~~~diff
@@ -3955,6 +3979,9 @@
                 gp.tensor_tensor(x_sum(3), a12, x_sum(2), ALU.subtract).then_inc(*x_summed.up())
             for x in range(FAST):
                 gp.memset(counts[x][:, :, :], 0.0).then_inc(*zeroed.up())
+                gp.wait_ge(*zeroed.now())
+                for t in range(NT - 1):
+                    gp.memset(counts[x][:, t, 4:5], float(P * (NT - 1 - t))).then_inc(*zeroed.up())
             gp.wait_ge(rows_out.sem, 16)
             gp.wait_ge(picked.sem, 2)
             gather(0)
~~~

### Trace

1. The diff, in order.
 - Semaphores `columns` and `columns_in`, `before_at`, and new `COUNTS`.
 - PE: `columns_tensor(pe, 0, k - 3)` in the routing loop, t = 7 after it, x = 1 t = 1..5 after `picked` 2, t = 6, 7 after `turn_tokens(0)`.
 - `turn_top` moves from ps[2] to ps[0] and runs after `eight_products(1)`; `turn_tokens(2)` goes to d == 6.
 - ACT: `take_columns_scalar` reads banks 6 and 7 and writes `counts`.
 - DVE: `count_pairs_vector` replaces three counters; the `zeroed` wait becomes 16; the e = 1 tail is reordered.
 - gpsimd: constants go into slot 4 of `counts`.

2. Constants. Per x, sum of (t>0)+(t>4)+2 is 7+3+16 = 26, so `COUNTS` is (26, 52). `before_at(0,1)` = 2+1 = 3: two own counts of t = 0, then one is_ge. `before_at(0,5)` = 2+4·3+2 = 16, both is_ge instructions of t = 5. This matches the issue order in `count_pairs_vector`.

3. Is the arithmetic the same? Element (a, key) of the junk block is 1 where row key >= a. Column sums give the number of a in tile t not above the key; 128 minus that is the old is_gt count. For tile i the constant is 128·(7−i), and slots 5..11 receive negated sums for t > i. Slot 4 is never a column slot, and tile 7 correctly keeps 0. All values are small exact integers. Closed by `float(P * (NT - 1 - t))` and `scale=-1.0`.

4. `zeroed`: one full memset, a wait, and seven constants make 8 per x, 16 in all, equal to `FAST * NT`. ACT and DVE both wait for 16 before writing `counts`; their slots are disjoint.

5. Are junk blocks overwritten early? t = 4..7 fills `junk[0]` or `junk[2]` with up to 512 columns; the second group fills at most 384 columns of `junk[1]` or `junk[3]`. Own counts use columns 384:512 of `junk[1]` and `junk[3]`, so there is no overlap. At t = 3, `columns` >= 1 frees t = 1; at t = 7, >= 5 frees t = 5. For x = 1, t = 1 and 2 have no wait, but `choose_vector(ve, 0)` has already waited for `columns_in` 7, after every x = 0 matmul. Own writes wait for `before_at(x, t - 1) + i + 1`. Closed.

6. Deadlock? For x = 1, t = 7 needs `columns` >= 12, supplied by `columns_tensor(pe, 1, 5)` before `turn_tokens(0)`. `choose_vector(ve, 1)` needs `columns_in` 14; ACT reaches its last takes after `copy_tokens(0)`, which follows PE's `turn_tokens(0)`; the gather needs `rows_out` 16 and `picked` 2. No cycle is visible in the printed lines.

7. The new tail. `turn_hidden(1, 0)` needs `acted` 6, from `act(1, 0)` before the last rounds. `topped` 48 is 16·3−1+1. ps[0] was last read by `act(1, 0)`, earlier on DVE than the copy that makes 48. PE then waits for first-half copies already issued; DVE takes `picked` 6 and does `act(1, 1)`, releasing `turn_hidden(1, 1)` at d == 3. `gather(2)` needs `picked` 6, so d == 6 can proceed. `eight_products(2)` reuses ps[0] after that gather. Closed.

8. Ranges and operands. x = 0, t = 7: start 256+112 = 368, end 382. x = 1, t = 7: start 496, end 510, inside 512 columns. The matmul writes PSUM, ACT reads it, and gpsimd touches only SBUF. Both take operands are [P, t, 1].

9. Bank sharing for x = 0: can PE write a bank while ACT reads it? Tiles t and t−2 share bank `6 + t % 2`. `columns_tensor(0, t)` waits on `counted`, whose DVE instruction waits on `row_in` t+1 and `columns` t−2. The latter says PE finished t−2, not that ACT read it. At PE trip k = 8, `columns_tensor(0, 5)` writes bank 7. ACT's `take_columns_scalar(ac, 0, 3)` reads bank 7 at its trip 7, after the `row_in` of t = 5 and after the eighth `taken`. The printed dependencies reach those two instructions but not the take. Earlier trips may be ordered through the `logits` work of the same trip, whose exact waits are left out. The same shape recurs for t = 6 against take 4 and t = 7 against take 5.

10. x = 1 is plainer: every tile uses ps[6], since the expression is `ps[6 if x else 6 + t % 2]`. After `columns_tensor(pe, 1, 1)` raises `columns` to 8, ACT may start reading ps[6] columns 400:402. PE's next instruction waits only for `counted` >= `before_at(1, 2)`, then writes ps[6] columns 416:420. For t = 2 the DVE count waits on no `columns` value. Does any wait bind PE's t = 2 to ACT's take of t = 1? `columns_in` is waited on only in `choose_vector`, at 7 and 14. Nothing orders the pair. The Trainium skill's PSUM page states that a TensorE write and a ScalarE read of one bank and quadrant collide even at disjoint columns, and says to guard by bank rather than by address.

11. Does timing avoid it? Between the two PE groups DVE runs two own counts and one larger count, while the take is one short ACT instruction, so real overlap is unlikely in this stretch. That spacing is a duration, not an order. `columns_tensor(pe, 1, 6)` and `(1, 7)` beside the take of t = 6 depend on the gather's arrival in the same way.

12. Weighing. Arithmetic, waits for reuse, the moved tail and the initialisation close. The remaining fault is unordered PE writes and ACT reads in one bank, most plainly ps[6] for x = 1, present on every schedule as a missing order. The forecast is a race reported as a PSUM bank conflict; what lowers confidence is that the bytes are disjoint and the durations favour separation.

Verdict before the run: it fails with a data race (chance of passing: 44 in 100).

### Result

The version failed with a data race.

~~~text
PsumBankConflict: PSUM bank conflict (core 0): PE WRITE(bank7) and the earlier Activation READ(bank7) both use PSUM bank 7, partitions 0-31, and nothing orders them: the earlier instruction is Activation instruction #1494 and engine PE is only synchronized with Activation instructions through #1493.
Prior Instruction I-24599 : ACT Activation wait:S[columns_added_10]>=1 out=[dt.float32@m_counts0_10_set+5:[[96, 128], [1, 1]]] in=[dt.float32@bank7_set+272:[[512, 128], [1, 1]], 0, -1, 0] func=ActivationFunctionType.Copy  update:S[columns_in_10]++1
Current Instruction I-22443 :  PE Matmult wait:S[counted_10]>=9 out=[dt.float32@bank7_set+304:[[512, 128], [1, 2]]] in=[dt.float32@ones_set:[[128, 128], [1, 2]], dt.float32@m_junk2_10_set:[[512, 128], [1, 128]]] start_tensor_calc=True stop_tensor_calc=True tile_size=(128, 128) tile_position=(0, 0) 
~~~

Action item
The listing above holds a line with "8. Ranges and" and a line with "11. Does timing". Print the stretch from the first through the second, exactly and alone.

Result of the exercise
8. Ranges and operands. x = 0, t = 7: start 256+112 = 368, end 382. x = 1, t = 7: start 496, end 510, inside 512 columns. The matmul writes PSUM, ACT reads it, and gpsimd touches only SBUF. Both take operands are [P, t, 1].

9. Bank sharing for x = 0: can PE write a bank while ACT reads it? Tiles t and t−2 share bank `6 + t % 2`. `columns_tensor(0, t)` waits on `counted`, whose DVE instruction waits on `row_in` t+1 and `columns` t−2. The latter says PE finished t−2, not that ACT read it. At PE trip k = 8, `columns_tensor(0, 5)` writes bank 7. ACT's `take_columns_scalar(ac, 0, 3)` reads bank 7 at its trip 7, after the `row_in` of t = 5 and after the eighth `taken`. The printed dependencies reach those two instructions but not the take. Earlier trips may be ordered through the `logits` work of the same trip, whose exact waits are left out. The same shape recurs for t = 6 against take 4 and t = 7 against take 5.

10. x = 1 is plainer: every tile uses ps[6], since the expression is `ps[6 if x else 6 + t % 2]`. After `columns_tensor(pe, 1, 1)` raises `columns` to 8, ACT may start reading ps[6] columns 400:402. PE's next instruction waits only for `counted` >= `before_at(1, 2)`, then writes ps[6] columns 416:420. For t = 2 the DVE count waits on no `columns` value. Does any wait bind PE's t = 2 to ACT's take of t = 1? `columns_in` is waited on only in `choose_vector`, at 7 and 14. Nothing orders the pair. The Trainium skill's PSUM page states that a TensorE write and a ScalarE read of one bank and quadrant collide even at disjoint columns, and says to guard by bank rather than by address.

11. Does timing avoid it? Between the two PE groups DVE runs two own counts and one larger count, while the take is one short ACT instruction, so real overlap is unlikely in this stretch. That spacing is a duration, not an order. `columns_tensor(pe, 1, 6)` and `(1, 7)` beside the take of t = 6 depend on the gather's arrival in the same way.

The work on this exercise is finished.